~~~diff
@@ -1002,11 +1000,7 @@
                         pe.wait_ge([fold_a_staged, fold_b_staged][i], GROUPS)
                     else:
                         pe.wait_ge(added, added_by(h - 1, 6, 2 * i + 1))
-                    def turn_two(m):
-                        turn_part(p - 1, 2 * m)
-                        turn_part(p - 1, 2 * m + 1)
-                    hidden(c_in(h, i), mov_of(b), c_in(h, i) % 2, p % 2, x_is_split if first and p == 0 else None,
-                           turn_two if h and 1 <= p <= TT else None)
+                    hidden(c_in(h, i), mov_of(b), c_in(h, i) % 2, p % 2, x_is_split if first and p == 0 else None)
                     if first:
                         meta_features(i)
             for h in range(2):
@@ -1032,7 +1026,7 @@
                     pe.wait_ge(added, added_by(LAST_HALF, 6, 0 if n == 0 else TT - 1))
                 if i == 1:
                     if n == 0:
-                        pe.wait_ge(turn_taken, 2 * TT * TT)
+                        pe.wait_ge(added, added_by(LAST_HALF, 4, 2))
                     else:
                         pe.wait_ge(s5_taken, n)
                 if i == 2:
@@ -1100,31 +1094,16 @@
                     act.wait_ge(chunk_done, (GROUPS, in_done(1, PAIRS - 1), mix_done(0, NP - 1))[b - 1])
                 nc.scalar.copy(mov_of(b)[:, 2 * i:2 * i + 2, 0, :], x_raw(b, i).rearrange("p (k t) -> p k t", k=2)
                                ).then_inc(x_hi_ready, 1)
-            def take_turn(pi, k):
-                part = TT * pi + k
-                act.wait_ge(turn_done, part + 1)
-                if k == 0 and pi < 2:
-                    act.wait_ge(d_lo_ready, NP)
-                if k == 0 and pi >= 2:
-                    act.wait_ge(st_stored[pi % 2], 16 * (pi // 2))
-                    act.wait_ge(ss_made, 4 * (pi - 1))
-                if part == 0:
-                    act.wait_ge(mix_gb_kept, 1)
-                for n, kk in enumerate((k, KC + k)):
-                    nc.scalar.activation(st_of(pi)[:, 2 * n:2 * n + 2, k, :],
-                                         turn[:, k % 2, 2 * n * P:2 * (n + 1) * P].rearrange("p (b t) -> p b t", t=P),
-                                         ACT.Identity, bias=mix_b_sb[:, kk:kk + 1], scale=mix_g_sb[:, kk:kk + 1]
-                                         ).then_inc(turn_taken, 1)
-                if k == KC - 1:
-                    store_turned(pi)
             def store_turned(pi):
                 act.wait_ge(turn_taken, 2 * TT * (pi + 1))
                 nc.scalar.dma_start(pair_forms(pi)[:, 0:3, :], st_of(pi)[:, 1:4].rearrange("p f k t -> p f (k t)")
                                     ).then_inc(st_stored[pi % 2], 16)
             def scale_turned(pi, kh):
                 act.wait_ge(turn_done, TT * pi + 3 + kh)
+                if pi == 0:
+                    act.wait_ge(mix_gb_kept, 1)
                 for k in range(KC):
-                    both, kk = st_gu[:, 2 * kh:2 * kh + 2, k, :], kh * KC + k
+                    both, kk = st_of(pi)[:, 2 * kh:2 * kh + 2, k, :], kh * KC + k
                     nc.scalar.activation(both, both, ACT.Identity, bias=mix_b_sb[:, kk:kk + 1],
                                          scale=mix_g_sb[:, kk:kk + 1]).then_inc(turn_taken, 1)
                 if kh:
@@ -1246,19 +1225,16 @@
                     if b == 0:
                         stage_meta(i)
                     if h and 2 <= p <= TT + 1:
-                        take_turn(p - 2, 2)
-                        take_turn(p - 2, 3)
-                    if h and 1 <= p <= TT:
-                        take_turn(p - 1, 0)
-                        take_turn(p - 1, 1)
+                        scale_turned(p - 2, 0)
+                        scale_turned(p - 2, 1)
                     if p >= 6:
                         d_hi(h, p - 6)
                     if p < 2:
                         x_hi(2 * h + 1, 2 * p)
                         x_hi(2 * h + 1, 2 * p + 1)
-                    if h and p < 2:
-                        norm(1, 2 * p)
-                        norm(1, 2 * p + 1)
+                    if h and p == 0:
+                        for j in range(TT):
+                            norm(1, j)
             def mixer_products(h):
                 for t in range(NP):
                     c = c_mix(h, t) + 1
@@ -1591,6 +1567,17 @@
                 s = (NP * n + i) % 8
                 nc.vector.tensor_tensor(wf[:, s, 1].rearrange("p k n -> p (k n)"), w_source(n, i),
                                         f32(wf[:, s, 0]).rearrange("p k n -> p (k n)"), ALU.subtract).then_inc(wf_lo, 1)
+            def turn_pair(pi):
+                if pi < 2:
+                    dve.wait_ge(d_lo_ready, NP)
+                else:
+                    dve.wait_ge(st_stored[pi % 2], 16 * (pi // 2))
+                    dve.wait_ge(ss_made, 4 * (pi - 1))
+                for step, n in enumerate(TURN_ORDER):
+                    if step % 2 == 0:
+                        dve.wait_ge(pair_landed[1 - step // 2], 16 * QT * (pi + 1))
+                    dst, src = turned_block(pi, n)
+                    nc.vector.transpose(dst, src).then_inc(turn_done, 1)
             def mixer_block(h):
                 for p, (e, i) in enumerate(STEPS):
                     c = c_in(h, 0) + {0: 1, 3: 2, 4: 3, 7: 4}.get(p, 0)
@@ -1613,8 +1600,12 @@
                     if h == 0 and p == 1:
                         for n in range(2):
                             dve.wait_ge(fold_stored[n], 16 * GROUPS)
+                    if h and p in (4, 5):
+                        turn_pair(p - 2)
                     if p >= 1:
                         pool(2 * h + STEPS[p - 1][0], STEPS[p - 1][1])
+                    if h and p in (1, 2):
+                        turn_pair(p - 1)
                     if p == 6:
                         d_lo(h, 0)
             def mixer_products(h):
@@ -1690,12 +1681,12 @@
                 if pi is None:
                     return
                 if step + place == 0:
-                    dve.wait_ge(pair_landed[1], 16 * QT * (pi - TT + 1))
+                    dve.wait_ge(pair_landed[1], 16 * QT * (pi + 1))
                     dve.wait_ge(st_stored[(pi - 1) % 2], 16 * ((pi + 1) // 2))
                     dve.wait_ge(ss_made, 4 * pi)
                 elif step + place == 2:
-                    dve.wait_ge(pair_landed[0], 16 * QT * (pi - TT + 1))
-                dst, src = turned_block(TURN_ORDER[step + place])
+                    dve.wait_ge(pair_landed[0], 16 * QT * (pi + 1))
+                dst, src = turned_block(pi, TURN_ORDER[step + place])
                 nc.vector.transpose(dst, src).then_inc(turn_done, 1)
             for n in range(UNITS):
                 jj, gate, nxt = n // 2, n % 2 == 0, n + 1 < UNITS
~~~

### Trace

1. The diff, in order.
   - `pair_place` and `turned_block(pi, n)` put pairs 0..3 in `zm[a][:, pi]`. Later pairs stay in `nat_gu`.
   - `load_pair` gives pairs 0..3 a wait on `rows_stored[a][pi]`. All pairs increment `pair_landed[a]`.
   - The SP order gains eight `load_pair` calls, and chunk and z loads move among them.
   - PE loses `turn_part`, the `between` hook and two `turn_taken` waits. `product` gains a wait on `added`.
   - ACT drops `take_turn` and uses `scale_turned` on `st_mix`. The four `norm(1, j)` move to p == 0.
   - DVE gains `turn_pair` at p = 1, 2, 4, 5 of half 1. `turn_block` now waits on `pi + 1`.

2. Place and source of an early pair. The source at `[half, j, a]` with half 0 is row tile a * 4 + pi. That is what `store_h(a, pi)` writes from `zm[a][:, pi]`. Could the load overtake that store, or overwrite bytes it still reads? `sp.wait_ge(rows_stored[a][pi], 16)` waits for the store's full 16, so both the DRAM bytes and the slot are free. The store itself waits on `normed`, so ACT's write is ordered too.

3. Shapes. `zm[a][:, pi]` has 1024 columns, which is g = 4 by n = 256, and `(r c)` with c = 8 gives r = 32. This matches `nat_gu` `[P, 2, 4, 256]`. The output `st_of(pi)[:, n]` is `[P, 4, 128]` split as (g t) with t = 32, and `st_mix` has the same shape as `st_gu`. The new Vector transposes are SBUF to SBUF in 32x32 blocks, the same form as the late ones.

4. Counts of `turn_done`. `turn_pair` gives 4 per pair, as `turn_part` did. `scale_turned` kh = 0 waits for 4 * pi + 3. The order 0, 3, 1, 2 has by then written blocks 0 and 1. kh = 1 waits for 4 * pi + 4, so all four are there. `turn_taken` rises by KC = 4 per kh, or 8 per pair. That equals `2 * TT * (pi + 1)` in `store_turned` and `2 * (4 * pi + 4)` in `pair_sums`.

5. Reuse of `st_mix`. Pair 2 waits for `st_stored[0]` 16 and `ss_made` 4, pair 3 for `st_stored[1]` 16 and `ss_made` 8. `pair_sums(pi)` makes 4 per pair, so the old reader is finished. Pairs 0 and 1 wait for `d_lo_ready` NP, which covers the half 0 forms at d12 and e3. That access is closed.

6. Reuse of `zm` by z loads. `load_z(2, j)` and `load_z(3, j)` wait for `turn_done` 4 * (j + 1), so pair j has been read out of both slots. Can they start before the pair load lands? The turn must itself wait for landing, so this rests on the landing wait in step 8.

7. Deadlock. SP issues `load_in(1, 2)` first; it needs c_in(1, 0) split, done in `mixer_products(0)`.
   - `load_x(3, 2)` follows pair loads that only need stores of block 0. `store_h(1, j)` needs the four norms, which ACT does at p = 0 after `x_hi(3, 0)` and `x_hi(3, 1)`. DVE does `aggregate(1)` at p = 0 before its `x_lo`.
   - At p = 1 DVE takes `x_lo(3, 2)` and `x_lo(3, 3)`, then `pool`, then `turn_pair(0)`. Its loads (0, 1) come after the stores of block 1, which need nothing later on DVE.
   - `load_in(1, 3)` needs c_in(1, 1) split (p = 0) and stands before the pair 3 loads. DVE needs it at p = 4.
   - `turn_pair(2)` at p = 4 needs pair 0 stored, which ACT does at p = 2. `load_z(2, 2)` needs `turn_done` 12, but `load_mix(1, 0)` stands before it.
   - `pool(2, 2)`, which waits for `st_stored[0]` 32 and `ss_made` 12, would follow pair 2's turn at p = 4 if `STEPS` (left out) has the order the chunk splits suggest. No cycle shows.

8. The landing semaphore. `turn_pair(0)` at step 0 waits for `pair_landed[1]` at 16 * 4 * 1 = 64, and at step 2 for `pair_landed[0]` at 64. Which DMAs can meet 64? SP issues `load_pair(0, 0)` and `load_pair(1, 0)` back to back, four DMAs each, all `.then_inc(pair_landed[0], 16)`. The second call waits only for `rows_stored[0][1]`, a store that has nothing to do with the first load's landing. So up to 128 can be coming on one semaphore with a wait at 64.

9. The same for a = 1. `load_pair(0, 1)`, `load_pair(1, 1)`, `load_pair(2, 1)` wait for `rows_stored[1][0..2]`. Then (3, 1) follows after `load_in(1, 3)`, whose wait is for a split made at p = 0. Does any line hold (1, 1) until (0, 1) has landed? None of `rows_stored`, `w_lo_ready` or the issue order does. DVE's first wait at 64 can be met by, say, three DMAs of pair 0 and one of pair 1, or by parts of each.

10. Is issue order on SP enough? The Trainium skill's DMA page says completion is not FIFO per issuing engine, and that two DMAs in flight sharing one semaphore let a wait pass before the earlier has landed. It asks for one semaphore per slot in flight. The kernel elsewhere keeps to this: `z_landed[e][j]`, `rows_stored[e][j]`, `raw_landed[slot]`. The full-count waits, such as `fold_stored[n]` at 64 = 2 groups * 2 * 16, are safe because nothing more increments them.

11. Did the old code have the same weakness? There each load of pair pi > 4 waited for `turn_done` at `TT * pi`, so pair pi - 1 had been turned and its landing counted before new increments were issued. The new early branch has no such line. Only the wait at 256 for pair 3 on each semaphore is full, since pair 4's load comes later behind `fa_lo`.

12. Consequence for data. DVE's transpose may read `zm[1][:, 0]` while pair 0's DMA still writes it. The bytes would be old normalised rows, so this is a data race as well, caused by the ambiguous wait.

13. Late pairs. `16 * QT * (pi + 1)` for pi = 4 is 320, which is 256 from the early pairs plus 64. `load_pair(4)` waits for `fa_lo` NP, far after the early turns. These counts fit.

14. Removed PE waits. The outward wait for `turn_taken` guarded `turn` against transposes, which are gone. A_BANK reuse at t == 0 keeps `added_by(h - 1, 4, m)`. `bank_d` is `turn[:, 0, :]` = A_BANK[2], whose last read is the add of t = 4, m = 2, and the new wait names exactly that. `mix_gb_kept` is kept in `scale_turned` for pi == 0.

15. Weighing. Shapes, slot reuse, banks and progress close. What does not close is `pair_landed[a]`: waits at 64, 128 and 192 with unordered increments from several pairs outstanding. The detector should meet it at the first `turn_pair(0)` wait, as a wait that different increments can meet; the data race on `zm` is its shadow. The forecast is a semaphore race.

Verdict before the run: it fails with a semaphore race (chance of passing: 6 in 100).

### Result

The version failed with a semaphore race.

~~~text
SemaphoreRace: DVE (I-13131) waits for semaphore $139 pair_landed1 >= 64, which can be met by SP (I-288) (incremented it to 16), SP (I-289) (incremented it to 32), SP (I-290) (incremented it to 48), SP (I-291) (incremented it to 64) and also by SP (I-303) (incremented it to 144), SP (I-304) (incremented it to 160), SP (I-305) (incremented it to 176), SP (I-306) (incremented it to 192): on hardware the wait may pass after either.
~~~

════════════════

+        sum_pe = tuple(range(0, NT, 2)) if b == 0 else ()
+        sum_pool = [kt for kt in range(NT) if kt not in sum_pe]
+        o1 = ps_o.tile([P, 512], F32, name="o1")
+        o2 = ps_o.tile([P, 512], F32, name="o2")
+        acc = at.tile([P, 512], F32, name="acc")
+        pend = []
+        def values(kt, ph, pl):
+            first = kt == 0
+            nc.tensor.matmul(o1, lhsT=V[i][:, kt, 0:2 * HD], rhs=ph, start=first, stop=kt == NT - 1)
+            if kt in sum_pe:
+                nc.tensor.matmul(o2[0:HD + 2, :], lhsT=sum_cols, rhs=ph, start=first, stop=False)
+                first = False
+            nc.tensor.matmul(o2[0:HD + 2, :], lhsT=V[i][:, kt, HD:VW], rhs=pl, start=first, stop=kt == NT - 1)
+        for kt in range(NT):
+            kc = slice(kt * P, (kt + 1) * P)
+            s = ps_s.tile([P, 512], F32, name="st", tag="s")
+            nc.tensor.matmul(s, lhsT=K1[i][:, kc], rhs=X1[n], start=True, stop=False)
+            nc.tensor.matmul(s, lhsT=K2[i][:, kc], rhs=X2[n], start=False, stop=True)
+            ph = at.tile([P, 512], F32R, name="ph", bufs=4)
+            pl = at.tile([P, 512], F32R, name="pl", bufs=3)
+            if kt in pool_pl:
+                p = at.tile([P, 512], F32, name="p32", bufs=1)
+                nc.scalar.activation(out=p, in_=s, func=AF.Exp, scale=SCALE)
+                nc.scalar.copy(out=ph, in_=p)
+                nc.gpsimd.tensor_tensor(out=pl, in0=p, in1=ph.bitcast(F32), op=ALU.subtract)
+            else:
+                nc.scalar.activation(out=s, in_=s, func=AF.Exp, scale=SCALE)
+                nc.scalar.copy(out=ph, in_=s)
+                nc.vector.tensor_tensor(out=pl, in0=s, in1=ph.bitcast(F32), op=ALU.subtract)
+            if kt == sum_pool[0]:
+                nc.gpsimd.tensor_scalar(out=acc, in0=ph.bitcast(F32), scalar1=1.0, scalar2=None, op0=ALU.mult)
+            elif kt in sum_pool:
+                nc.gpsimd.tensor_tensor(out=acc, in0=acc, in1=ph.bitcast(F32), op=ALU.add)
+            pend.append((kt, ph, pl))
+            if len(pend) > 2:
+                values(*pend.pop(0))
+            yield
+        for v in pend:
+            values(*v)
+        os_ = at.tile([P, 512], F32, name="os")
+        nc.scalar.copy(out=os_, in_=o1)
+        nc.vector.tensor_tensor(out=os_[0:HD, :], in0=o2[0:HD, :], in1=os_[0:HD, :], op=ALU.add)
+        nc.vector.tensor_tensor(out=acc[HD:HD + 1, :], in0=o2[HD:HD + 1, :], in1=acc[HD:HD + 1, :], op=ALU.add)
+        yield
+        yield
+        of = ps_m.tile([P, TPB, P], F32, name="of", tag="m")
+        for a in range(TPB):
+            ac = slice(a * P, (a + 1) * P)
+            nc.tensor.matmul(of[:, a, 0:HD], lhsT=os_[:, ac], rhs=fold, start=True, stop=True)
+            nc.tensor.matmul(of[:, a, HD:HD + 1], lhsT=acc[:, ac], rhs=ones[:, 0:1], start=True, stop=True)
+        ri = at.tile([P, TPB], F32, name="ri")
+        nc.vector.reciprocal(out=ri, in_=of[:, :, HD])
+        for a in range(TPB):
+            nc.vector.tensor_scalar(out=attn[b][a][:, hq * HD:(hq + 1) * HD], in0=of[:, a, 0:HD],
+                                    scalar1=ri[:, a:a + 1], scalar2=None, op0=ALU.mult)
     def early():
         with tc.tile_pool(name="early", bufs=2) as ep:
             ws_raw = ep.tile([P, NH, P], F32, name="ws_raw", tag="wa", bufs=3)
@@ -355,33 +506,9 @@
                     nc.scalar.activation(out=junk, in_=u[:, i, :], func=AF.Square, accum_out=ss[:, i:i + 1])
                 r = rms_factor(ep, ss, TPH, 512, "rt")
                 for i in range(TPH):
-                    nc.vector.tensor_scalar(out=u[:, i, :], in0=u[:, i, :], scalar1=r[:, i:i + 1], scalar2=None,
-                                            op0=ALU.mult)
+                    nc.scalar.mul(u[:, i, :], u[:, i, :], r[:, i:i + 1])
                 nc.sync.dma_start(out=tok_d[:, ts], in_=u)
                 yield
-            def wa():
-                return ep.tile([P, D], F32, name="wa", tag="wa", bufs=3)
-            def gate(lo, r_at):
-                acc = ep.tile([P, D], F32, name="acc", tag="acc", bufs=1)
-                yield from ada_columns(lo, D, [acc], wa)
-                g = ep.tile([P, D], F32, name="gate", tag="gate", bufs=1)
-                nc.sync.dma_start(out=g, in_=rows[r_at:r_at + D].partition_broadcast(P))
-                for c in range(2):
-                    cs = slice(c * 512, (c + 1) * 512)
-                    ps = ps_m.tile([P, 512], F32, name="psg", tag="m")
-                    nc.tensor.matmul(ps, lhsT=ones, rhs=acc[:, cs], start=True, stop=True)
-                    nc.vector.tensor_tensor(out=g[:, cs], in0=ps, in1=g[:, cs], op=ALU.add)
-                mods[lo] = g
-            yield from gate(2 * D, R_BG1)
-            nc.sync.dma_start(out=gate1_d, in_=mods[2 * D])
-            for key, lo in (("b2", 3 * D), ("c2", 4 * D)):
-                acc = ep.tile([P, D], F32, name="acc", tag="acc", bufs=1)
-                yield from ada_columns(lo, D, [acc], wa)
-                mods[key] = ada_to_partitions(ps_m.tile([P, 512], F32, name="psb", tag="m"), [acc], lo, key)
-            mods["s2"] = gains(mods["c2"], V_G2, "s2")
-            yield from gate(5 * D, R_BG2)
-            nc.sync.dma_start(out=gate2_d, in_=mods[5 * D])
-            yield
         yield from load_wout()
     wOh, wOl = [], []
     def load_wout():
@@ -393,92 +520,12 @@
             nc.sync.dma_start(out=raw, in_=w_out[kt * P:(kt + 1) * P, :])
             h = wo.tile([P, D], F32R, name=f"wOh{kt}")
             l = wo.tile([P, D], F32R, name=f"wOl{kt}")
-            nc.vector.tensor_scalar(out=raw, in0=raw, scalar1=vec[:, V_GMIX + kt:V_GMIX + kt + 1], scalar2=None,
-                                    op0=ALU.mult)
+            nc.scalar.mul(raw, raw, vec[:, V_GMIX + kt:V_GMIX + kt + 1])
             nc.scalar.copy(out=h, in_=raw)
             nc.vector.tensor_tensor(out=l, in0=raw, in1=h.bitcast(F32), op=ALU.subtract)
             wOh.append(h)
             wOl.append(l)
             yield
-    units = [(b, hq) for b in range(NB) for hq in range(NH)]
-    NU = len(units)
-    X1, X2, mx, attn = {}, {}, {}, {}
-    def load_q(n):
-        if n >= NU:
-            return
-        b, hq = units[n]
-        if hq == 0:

════════════════

» **About this task**:
For every line above that holds the word "follows", report the whole line.

» **Output below**:
   - `load_x(3, 2)` follows pair loads that only need stores of block 0. `store_h(1, j)` needs the four norms, which ACT does at p = 0 after `x_hi(3, 0)` and `x_hi(3, 1)`. DVE does `aggregate(1)` at p = 0 before its `x_lo`.
9. The same for a = 1. `load_pair(0, 1)`, `load_pair(1, 1)`, `load_pair(2, 1)` wait for `rows_stored[1][0..2]`. Then (3, 1) follows after `load_in(1, 3)`, whose wait is for a split made at p = 0. Does any line hold (1, 1) until (0, 1) has landed? None of `rows_stored`, `w_lo_ready` or the issue order does. DVE's first wait at 64 can be met by, say, three DMAs of pair 0 and one of pair 1, or by parts of each.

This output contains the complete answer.